(Data records)

● ● ●

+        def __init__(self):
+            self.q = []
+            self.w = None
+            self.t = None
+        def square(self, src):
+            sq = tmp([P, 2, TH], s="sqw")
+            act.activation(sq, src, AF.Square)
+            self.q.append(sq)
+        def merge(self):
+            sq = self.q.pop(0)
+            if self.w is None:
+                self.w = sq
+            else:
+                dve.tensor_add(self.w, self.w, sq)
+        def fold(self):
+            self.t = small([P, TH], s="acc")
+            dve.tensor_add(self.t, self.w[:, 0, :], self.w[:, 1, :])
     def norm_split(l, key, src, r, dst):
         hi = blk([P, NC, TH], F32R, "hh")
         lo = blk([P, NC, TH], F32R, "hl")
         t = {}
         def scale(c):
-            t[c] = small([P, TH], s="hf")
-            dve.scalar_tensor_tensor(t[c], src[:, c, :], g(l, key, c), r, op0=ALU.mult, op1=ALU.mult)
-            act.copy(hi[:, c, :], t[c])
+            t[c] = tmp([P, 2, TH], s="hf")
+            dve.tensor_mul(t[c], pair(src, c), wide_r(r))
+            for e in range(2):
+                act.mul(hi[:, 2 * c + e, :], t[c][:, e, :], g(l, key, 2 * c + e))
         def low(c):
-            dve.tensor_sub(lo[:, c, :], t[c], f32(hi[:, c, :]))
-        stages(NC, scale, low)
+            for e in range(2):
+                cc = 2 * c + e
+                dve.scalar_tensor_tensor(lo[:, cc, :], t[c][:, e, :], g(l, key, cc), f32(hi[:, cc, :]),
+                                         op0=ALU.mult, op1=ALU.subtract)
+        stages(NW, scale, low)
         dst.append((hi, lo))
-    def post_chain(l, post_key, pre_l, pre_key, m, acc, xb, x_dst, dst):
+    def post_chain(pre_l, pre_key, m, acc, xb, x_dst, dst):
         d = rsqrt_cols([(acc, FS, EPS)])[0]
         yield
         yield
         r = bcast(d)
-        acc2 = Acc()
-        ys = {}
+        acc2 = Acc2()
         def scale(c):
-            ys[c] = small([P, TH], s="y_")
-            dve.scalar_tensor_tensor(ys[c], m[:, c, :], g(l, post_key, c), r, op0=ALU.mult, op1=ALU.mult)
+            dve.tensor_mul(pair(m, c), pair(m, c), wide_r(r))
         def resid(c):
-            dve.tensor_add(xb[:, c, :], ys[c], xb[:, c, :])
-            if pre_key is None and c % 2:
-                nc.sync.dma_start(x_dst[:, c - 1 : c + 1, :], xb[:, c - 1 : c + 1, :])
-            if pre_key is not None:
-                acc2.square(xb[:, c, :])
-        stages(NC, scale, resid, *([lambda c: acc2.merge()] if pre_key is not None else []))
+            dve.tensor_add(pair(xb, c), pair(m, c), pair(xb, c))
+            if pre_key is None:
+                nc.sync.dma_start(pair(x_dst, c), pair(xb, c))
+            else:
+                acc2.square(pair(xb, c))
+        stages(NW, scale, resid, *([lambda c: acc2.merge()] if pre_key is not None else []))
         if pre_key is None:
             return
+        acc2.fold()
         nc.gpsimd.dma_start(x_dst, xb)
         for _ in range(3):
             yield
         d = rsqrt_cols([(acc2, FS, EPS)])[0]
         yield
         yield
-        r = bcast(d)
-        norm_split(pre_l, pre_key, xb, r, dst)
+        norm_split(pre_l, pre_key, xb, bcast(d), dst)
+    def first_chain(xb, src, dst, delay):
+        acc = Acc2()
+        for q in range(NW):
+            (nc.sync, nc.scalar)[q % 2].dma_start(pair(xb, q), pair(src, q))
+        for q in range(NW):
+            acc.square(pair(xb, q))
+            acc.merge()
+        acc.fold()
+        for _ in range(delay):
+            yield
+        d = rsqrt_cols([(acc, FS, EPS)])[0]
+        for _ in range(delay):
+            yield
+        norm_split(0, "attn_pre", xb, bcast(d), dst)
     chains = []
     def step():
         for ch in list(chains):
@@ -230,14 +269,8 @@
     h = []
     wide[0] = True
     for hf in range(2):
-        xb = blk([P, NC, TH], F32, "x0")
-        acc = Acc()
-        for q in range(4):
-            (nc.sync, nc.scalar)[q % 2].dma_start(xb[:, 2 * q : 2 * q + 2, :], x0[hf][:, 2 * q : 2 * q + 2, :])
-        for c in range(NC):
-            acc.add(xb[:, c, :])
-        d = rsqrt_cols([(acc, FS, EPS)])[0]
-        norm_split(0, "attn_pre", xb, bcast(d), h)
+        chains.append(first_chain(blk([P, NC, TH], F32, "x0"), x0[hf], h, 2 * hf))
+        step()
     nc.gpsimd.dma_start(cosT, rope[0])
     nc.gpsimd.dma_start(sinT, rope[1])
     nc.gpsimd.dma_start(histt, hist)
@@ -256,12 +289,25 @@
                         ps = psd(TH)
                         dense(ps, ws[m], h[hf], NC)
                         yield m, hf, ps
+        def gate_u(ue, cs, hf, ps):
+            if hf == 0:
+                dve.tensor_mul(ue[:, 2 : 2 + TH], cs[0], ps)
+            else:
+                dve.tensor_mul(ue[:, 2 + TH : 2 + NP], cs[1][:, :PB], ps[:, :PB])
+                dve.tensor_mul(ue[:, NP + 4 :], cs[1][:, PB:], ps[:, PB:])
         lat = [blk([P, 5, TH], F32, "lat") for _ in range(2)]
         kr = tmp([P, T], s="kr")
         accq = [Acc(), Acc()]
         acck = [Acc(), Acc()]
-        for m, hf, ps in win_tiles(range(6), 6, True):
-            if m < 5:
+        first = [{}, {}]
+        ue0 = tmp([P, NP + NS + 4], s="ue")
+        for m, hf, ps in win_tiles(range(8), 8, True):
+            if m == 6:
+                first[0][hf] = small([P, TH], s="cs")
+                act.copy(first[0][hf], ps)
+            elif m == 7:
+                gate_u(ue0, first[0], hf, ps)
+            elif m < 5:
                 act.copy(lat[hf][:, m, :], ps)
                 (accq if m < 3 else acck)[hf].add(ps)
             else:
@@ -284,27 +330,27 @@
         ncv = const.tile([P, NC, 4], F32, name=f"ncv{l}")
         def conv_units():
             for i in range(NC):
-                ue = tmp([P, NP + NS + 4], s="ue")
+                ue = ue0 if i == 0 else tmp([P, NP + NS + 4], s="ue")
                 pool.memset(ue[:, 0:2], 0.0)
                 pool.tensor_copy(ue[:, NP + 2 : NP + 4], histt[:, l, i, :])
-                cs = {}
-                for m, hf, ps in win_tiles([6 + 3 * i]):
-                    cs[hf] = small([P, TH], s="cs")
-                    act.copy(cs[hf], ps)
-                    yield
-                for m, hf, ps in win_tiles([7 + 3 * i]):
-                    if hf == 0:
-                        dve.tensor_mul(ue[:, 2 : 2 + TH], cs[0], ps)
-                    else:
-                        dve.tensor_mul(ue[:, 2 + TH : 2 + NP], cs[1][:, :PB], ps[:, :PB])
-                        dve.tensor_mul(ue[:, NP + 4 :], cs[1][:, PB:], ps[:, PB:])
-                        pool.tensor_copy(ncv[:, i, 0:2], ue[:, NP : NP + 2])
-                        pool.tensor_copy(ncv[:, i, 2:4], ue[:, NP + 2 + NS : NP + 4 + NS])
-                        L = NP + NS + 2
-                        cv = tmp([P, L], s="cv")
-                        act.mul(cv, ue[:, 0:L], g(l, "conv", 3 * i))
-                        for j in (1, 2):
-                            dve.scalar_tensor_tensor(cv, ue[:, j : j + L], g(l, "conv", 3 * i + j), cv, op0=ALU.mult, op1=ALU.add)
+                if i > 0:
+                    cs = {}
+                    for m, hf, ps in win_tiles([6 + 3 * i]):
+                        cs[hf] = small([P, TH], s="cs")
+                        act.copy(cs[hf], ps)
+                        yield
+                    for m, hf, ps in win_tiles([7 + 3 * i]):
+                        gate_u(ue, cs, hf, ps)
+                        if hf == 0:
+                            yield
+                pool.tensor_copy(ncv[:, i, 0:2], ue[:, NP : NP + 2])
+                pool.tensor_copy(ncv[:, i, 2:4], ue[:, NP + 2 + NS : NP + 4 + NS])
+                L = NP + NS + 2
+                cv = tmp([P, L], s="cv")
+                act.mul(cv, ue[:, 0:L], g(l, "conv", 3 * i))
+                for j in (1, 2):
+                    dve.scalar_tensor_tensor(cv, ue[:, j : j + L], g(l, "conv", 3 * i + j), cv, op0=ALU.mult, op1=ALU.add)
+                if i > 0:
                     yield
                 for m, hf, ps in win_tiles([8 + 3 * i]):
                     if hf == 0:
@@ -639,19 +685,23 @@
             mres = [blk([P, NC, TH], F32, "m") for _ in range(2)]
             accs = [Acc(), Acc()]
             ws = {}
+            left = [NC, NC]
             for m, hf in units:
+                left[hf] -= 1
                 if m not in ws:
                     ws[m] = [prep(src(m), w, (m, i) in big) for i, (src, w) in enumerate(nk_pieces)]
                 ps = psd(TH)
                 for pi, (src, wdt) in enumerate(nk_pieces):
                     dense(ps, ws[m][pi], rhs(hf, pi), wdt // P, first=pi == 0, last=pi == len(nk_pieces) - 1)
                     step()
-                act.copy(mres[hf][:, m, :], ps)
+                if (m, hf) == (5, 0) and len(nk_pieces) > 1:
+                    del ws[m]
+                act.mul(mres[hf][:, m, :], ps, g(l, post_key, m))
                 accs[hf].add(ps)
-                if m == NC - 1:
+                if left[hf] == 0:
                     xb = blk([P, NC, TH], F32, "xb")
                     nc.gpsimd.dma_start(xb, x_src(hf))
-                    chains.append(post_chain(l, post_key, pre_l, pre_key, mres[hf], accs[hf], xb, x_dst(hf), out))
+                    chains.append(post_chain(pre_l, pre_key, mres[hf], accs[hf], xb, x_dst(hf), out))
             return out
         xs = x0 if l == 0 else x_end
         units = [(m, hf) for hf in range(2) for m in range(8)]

● ● ●

#### What is being asked
Return exactly the lines in the records above, beginning with the one that holds "nc.gpsimd.dma_start(xb, x_src(hf))" and ending with the last.

#### Answer to this exercise
                     nc.gpsimd.dma_start(xb, x_src(hf))
-                    chains.append(post_chain(l, post_key, pre_l, pre_key, mres[hf], accs[hf], xb, x_dst(hf), out))
+                    chains.append(post_chain(pre_l, pre_key, mres[hf], accs[hf], xb, x_dst(hf), out))
             return out
         xs = x0 if l == 0 else x_end
         units = [(m, hf) for hf in range(2) for m in range(8)]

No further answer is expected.